WHAT IS NEEDED: Among the lines below, take the one holding "11. The cycle: t4.proj(0)", the one holding "12. Remaining places, briefly.", and all lines between them. Set them down exactly.

####################

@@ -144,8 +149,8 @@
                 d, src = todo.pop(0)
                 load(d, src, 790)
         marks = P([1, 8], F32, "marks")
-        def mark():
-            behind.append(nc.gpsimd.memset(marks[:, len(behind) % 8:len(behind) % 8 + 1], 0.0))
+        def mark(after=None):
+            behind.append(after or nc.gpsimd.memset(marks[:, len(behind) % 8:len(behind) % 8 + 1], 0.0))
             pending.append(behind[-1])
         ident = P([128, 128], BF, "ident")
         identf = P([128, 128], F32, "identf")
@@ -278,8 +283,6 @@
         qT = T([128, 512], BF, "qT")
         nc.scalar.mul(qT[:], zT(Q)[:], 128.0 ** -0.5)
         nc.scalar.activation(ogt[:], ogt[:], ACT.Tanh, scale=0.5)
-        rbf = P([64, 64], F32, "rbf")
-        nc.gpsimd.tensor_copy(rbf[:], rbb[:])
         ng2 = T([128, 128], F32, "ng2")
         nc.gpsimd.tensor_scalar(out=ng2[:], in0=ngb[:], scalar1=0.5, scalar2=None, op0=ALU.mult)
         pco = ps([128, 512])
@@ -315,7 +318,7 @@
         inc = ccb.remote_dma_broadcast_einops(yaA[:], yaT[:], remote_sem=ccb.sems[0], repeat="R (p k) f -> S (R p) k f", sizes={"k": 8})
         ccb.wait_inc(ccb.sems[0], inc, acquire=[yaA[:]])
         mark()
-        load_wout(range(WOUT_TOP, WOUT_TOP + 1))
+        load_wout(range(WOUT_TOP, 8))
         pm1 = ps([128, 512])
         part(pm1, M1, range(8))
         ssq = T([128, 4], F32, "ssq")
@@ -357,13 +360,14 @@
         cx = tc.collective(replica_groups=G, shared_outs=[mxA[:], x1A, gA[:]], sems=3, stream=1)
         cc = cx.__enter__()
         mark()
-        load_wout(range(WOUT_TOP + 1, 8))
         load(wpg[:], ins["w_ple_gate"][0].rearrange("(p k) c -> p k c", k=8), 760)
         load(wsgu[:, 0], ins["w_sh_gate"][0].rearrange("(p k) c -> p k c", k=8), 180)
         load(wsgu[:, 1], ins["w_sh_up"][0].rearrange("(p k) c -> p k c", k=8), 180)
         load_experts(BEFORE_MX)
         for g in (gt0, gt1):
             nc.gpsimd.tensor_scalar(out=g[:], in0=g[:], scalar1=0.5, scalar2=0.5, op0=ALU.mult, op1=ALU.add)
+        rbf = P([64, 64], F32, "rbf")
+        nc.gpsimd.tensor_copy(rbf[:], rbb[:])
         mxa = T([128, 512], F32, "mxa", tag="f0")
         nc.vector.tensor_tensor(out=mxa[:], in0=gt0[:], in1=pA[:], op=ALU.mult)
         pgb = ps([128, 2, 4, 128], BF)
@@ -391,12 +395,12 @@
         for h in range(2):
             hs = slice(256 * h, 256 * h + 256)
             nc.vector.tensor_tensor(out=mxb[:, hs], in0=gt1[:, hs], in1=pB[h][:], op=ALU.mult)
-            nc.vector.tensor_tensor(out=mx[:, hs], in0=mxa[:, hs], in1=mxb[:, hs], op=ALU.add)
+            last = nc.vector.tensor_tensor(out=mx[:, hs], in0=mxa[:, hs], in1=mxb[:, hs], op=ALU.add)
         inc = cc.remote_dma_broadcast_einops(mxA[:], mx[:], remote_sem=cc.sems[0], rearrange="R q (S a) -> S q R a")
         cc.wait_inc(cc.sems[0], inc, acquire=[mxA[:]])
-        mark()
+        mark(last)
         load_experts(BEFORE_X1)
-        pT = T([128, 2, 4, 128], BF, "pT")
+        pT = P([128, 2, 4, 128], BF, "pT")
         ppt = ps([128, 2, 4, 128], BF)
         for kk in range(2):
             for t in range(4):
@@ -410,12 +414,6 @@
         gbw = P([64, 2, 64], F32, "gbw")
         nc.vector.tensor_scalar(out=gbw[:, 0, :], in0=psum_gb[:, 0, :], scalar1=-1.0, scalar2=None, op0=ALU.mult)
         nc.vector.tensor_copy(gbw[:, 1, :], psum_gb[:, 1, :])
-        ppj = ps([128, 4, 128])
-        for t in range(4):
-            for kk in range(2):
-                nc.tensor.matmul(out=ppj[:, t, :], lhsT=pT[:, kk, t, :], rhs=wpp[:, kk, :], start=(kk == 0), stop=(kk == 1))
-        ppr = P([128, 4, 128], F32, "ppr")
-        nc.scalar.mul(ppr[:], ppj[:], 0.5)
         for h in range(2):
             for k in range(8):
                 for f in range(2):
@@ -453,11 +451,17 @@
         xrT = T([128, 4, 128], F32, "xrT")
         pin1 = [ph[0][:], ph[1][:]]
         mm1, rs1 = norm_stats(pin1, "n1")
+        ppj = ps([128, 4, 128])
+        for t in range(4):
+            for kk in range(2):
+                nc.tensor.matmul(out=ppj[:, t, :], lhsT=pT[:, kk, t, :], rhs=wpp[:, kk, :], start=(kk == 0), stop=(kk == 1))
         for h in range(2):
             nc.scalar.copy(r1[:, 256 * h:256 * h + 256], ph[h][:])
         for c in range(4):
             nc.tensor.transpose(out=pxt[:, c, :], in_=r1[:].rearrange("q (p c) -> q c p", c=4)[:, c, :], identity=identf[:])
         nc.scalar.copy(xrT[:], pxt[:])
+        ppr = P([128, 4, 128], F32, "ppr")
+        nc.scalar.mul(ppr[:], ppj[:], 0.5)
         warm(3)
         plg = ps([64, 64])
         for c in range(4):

####################

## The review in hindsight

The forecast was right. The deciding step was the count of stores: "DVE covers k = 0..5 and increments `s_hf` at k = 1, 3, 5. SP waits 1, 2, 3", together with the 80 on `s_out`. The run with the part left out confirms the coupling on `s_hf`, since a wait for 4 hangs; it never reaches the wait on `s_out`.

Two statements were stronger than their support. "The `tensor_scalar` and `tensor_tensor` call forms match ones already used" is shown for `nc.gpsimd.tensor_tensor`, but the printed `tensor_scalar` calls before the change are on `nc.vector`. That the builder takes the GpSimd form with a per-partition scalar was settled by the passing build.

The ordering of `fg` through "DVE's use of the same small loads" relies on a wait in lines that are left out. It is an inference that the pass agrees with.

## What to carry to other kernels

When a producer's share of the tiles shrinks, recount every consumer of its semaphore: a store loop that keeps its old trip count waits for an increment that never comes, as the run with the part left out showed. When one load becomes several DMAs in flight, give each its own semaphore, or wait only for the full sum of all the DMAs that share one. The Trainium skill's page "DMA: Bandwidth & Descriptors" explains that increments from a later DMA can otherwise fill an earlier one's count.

####################

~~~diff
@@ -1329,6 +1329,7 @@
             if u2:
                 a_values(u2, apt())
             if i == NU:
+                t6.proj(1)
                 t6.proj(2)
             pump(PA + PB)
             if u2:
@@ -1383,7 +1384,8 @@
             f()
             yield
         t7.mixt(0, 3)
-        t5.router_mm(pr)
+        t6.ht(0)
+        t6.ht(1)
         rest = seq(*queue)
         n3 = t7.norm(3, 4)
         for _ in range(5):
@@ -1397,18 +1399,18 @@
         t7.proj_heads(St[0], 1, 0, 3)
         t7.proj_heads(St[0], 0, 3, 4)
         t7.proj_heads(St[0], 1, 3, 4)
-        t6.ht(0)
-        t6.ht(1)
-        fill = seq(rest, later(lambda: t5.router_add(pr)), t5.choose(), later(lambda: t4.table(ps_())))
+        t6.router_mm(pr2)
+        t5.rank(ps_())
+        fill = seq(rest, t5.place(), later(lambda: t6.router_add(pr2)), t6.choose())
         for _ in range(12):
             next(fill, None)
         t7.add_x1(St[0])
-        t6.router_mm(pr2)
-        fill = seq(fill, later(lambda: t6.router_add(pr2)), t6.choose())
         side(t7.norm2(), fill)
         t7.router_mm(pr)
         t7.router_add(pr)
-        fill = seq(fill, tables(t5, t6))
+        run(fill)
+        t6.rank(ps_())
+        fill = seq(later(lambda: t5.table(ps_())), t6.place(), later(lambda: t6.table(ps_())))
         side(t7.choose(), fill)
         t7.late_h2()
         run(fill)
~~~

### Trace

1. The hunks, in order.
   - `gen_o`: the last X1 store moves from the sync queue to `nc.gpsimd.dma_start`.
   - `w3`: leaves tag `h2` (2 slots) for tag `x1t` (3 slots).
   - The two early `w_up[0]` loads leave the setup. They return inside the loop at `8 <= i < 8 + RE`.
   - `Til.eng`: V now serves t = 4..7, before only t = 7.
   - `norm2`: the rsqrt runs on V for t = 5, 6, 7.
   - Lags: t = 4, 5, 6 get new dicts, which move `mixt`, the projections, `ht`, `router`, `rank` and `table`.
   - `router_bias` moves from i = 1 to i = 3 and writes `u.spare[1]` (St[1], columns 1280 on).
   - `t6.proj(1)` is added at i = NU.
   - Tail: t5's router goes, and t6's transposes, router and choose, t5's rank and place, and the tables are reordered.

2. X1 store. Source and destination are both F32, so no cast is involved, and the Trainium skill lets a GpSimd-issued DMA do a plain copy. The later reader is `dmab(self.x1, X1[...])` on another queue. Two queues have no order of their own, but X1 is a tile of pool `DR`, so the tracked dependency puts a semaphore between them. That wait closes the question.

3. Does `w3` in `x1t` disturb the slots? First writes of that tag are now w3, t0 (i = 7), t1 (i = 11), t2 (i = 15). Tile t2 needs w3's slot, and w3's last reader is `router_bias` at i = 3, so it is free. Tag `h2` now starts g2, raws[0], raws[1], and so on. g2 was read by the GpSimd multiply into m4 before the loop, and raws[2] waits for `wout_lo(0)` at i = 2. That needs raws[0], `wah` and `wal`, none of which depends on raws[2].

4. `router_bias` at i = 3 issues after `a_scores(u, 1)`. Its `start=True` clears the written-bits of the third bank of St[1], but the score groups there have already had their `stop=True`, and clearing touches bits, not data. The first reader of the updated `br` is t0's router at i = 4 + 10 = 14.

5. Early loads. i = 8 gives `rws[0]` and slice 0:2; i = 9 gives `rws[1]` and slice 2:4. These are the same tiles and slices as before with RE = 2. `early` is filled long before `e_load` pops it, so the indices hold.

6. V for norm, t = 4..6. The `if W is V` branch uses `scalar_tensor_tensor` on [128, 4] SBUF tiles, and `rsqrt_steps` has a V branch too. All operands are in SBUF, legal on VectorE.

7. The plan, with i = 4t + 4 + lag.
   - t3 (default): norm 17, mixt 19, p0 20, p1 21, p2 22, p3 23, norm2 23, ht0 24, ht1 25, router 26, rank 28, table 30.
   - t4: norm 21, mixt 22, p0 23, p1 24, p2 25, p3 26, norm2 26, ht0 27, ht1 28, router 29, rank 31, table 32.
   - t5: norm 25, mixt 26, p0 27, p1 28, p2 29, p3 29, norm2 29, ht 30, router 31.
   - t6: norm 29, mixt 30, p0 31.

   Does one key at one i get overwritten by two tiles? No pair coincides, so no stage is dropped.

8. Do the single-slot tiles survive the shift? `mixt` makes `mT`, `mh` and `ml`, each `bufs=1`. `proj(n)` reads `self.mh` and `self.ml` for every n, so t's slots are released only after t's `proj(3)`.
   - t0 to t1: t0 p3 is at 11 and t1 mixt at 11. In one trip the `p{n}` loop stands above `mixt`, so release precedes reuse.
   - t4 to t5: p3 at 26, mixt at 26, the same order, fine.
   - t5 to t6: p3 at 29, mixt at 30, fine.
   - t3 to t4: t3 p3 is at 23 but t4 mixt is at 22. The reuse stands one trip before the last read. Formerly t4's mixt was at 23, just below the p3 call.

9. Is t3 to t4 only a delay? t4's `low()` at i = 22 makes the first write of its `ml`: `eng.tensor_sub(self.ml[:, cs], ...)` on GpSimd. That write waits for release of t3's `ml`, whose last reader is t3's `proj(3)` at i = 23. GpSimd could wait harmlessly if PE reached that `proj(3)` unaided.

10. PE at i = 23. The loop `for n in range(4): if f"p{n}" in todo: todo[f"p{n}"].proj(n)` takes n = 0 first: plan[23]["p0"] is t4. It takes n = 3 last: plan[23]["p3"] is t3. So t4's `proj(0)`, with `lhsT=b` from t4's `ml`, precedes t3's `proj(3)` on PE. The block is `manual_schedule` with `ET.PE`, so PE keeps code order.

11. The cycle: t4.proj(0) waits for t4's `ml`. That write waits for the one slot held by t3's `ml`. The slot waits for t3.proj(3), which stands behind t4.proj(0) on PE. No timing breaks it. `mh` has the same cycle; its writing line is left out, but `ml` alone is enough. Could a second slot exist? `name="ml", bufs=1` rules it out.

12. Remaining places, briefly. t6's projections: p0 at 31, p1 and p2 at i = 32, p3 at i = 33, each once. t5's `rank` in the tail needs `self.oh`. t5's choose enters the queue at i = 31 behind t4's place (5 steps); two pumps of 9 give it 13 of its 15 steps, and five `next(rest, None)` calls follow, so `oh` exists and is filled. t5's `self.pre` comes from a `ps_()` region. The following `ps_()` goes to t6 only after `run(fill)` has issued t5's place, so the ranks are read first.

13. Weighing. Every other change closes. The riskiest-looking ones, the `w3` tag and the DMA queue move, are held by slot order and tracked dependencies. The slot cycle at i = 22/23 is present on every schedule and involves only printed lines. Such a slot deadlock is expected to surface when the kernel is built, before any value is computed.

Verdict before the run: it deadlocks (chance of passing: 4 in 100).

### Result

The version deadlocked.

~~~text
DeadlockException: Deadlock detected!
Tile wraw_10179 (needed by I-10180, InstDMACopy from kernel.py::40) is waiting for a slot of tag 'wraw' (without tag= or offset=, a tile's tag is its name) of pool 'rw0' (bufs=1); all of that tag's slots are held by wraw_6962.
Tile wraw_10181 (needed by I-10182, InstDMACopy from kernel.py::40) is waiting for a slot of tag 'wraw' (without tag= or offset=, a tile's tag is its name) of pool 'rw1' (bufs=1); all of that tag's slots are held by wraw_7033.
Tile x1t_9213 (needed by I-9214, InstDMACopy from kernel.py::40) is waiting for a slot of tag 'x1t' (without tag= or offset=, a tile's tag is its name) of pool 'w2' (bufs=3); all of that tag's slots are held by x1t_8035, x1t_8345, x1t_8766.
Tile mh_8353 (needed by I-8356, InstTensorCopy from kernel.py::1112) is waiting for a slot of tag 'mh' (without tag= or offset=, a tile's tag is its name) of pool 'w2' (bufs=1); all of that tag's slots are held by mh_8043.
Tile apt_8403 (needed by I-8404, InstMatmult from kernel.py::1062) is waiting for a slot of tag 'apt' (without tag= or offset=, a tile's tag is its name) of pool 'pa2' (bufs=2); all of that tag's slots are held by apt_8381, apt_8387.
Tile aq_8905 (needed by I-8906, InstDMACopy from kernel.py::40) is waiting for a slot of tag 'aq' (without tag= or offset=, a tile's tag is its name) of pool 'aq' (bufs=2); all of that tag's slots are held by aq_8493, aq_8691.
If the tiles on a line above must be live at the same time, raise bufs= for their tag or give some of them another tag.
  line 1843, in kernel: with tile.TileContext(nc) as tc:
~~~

####################

RESPONSE:
11. The cycle: t4.proj(0) waits for t4's `ml`. That write waits for the one slot held by t3's `ml`. The slot waits for t3.proj(3), which stands behind t4.proj(0) on PE. No timing breaks it. `mh` has the same cycle; its writing line is left out, but `ml` alone is enough. Could a second slot exist? `name="ml", bufs=1` rules it out.

12. Remaining places, briefly. t6's projections: p0 at 31, p1 and p2 at i = 32, p3 at i = 33, each once. t5's `rank` in the tail needs `self.oh`. t5's choose enters the queue at i = 31 behind t4's place (5 steps); two pumps of 9 give it 13 of its 15 steps, and five `next(rest, None)` calls follow, so `oh` exists and is filled. t5's `self.pre` comes from a `ps_()` region. The following `ps_()` goes to t6 only after `run(fill)` has issued t5's place, so the ranks are read first.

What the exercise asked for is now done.